EXERCISE GOAL:
Go to the line containing "1. Hunks in order." in the records below and print it and every following line exactly, on through the line containing "the old order.", then stop.
***** PROVIDED DATA
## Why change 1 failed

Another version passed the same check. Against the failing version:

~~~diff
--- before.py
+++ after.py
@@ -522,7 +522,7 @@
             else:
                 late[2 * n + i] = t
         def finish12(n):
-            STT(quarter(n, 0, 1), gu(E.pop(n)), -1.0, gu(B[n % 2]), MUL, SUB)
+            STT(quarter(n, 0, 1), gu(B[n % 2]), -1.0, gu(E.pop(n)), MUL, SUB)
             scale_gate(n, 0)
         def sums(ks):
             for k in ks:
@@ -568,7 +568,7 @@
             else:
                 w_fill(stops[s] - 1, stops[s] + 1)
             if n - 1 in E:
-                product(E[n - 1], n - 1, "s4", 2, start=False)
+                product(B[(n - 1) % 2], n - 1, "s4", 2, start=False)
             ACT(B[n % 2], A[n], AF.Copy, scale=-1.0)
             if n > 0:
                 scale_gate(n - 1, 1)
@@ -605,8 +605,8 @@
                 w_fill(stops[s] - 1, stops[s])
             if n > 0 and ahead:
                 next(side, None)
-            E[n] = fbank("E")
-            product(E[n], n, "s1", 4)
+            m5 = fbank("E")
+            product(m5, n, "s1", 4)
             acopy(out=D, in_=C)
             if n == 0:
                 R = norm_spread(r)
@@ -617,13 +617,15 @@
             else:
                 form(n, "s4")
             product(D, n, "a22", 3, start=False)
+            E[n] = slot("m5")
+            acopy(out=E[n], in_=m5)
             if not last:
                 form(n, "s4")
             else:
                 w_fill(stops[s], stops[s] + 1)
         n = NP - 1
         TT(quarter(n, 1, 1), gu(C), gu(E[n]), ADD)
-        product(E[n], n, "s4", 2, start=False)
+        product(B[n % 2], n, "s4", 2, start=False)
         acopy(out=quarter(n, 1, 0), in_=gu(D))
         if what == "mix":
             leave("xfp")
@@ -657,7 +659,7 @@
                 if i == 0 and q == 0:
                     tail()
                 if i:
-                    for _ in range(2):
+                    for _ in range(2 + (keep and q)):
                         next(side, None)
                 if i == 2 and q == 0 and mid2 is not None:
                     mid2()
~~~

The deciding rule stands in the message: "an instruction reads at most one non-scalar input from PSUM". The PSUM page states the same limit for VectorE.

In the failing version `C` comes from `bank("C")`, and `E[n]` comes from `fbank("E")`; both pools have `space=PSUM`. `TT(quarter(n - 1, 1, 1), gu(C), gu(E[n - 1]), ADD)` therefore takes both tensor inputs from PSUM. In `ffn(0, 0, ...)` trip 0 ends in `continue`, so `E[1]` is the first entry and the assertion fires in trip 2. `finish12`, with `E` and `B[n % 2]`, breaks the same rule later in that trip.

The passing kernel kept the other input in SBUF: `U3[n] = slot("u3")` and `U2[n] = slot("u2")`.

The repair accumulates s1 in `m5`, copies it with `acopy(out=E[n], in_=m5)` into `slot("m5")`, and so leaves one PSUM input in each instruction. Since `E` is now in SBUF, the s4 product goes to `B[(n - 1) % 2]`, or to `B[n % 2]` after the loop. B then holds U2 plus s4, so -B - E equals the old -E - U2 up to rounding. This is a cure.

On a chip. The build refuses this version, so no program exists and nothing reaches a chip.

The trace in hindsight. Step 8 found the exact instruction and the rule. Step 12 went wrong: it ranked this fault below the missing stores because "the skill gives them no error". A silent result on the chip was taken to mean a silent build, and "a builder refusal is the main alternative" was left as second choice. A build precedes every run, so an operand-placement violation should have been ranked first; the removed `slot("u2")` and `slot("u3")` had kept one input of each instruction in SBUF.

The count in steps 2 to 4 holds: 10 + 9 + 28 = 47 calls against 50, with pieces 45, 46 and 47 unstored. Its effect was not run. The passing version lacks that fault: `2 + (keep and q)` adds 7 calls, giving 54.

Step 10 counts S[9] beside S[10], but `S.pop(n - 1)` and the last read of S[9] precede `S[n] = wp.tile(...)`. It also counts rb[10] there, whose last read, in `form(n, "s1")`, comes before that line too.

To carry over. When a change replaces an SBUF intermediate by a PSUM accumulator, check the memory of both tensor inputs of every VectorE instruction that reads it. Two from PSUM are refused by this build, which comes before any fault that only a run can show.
**********
***** PROVIDED DATA
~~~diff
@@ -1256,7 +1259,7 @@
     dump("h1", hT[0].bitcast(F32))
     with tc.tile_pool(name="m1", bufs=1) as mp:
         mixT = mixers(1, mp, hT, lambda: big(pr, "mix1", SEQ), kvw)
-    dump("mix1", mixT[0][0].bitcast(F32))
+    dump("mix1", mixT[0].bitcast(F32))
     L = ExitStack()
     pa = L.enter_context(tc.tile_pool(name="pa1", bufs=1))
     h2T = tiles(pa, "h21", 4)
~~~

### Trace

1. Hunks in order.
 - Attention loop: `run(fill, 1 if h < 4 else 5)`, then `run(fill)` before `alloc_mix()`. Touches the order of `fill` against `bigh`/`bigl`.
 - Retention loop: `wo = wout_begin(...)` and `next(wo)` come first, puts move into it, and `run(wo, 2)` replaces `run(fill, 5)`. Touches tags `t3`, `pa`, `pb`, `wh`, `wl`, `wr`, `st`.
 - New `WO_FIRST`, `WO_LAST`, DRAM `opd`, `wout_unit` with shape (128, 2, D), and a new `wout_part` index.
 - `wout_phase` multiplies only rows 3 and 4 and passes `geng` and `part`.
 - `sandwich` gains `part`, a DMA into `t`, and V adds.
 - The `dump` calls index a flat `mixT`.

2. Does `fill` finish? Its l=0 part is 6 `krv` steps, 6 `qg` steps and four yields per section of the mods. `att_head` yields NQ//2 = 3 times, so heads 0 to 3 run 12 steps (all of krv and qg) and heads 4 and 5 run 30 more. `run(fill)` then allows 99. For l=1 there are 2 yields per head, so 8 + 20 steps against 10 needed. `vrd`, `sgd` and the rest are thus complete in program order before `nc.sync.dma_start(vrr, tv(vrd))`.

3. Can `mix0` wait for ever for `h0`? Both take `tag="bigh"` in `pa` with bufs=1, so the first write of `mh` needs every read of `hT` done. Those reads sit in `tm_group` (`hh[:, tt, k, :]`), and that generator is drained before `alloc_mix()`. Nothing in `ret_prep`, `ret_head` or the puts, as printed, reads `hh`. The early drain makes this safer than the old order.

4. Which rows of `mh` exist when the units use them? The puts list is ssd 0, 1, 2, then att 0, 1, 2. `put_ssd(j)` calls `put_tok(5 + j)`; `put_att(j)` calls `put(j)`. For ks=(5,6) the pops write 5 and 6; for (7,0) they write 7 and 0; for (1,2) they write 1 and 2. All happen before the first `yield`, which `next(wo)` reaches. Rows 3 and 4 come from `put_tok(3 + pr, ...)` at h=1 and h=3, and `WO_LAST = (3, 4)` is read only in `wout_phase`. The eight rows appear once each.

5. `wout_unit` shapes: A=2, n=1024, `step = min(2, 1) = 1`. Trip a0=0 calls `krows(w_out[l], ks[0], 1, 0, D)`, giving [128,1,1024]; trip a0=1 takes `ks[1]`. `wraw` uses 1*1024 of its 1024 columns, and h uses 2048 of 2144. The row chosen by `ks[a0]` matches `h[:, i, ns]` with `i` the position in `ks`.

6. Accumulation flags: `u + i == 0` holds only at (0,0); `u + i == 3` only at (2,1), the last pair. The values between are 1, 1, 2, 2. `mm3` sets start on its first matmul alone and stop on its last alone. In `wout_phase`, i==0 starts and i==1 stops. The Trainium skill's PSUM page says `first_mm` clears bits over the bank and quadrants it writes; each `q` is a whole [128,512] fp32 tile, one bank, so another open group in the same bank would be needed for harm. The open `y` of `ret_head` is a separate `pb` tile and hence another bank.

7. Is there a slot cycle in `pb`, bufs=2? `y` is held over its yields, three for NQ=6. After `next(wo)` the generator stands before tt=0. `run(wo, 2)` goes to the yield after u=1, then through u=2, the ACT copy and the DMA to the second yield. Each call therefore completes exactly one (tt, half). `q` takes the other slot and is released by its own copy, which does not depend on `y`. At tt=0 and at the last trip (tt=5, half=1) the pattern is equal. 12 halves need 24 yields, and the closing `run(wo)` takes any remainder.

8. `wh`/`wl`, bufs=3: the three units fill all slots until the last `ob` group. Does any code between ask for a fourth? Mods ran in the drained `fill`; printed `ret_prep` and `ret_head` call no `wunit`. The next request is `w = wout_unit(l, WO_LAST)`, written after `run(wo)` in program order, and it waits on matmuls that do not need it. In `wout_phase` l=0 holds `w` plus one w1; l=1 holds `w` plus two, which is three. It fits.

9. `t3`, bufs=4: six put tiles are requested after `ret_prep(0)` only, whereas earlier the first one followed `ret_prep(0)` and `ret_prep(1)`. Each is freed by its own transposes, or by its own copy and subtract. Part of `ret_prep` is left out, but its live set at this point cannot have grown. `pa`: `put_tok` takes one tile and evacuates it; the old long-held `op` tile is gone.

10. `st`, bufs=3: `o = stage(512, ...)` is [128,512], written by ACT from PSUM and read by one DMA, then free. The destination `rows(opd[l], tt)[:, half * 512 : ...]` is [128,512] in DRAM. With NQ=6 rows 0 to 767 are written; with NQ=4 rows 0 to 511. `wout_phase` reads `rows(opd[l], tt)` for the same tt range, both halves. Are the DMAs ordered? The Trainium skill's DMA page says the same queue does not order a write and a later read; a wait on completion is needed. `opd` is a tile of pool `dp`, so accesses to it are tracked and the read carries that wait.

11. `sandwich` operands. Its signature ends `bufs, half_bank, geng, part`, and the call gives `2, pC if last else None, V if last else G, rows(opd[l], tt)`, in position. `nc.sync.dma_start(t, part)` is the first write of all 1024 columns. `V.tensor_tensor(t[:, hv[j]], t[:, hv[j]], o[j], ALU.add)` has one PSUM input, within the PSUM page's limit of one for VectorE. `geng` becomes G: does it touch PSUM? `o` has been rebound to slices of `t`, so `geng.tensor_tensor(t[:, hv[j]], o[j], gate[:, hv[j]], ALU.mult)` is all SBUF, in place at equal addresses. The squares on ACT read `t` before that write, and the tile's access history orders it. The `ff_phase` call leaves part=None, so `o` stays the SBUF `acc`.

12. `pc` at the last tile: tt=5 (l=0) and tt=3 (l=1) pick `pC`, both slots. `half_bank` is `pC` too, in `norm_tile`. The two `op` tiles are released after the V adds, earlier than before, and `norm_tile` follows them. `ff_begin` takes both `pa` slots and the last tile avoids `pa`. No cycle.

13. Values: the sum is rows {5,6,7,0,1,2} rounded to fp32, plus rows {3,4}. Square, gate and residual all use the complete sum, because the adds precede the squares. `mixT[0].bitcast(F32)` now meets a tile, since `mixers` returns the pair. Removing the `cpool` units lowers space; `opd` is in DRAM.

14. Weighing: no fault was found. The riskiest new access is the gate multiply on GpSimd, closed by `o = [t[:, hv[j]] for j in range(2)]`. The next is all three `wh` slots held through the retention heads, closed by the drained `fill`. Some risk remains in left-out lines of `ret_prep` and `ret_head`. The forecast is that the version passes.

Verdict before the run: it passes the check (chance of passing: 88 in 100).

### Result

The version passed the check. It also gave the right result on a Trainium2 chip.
**********
***** PROVIDED DATA
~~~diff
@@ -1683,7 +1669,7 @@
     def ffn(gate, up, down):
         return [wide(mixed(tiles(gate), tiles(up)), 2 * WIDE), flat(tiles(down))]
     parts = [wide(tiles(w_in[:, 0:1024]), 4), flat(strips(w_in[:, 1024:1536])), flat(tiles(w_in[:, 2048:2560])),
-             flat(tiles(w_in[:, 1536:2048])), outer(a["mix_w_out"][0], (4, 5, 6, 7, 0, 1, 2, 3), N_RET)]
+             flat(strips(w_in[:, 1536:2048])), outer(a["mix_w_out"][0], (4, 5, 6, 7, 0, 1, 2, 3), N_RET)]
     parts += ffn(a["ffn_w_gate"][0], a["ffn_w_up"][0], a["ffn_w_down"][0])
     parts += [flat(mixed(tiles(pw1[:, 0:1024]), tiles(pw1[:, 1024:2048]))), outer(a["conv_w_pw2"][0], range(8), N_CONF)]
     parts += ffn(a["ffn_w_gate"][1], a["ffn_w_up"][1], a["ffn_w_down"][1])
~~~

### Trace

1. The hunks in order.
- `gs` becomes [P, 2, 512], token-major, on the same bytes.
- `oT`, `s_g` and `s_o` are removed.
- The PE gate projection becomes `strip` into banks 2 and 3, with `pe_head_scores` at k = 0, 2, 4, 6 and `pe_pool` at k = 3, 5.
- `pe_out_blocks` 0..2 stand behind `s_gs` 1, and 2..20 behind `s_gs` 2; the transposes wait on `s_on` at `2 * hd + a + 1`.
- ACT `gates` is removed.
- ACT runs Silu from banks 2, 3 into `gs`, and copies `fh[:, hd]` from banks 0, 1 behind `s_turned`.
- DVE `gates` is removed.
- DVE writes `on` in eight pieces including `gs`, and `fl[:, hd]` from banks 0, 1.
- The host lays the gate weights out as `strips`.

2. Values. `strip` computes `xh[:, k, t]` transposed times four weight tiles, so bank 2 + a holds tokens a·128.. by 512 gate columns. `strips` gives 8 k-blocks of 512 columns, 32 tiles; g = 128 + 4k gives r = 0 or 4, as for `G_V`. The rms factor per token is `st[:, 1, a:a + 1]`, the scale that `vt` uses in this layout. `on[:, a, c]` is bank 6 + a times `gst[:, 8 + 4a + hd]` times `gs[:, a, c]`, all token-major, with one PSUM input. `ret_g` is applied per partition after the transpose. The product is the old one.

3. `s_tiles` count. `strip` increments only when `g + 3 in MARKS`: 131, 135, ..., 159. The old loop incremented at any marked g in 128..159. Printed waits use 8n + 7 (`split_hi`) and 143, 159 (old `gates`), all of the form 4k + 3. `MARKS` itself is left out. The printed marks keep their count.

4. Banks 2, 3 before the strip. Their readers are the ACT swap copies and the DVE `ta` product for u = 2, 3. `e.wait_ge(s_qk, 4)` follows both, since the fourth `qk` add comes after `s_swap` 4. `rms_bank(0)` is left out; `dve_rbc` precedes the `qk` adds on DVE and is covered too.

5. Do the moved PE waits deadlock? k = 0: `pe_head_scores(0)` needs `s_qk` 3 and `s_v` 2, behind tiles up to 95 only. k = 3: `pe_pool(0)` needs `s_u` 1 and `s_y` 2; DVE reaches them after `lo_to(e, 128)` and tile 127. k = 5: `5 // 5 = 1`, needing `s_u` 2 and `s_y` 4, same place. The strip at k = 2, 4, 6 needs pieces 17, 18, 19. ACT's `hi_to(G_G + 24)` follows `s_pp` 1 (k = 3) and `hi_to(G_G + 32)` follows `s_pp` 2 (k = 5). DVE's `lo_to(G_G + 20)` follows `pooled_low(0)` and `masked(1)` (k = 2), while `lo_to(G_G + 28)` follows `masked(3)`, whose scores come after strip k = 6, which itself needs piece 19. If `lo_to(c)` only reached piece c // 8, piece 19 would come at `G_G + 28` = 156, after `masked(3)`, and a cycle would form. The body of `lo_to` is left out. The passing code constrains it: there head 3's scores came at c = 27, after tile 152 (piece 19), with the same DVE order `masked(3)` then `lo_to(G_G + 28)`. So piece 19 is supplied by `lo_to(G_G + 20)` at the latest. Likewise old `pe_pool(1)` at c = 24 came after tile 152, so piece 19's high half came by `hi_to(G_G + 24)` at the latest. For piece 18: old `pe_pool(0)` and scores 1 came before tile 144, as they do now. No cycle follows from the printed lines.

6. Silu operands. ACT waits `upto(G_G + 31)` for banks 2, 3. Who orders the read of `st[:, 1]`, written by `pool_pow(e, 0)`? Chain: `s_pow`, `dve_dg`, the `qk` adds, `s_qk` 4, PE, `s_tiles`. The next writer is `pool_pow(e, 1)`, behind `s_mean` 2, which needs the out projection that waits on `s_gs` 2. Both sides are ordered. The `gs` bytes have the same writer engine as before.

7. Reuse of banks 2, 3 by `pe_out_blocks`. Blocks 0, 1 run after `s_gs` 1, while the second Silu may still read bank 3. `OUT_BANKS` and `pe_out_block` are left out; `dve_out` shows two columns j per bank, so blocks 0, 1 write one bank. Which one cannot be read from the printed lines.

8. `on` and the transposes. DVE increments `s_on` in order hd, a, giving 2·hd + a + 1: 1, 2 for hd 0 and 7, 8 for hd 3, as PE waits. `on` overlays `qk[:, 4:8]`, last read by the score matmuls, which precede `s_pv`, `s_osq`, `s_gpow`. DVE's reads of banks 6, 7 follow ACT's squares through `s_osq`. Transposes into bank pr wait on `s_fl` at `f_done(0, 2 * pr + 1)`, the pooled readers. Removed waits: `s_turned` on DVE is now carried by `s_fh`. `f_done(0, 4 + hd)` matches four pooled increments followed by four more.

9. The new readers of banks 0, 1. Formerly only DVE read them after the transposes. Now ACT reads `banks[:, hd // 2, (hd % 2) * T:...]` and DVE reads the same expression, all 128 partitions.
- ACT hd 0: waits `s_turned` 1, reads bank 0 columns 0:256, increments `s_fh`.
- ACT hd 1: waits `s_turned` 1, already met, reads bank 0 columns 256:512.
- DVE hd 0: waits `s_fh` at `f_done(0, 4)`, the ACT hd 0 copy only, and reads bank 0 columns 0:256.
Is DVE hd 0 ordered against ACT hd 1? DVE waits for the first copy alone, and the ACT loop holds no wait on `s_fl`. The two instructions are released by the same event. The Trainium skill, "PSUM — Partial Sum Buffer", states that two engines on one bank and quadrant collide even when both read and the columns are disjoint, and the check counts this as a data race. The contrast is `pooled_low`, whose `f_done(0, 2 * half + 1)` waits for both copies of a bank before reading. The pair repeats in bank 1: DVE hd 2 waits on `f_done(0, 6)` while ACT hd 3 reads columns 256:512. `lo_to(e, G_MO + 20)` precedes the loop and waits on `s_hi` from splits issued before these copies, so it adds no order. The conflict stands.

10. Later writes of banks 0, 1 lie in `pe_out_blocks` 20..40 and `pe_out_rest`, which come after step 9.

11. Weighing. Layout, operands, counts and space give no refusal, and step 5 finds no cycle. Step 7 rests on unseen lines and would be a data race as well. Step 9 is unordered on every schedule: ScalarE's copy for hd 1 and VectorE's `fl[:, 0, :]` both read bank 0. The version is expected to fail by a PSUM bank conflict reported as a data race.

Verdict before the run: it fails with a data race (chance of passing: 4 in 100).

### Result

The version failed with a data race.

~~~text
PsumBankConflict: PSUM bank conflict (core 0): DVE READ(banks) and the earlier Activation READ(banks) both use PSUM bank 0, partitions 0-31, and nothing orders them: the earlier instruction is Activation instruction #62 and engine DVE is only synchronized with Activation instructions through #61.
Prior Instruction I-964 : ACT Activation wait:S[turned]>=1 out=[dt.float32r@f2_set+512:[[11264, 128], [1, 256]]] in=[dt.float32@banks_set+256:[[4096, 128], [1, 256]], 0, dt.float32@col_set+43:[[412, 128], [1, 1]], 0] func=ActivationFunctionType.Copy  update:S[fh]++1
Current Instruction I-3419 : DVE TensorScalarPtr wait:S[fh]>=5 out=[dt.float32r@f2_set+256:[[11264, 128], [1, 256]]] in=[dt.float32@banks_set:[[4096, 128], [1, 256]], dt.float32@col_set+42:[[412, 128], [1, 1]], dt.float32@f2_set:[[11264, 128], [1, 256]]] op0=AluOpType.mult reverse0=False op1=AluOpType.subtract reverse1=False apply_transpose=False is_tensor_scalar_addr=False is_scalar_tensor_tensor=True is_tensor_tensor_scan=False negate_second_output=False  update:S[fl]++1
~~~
**********
EXERCISE RESPONSE:
1. Hunks in order.
 - Attention loop: `run(fill, 1 if h < 4 else 5)`, then `run(fill)` before `alloc_mix()`. Touches the order of `fill` against `bigh`/`bigl`.
 - Retention loop: `wo = wout_begin(...)` and `next(wo)` come first, puts move into it, and `run(wo, 2)` replaces `run(fill, 5)`. Touches tags `t3`, `pa`, `pb`, `wh`, `wl`, `wr`, `st`.
 - New `WO_FIRST`, `WO_LAST`, DRAM `opd`, `wout_unit` with shape (128, 2, D), and a new `wout_part` index.
 - `wout_phase` multiplies only rows 3 and 4 and passes `geng` and `part`.
 - `sandwich` gains `part`, a DMA into `t`, and V adds.
 - The `dump` calls index a flat `mixT`.

2. Does `fill` finish? Its l=0 part is 6 `krv` steps, 6 `qg` steps and four yields per section of the mods. `att_head` yields NQ//2 = 3 times, so heads 0 to 3 run 12 steps (all of krv and qg) and heads 4 and 5 run 30 more. `run(fill)` then allows 99. For l=1 there are 2 yields per head, so 8 + 20 steps against 10 needed. `vrd`, `sgd` and the rest are thus complete in program order before `nc.sync.dma_start(vrr, tv(vrd))`.

3. Can `mix0` wait for ever for `h0`? Both take `tag="bigh"` in `pa` with bufs=1, so the first write of `mh` needs every read of `hT` done. Those reads sit in `tm_group` (`hh[:, tt, k, :]`), and that generator is drained before `alloc_mix()`. Nothing in `ret_prep`, `ret_head` or the puts, as printed, reads `hh`. The early drain makes this safer than the old order.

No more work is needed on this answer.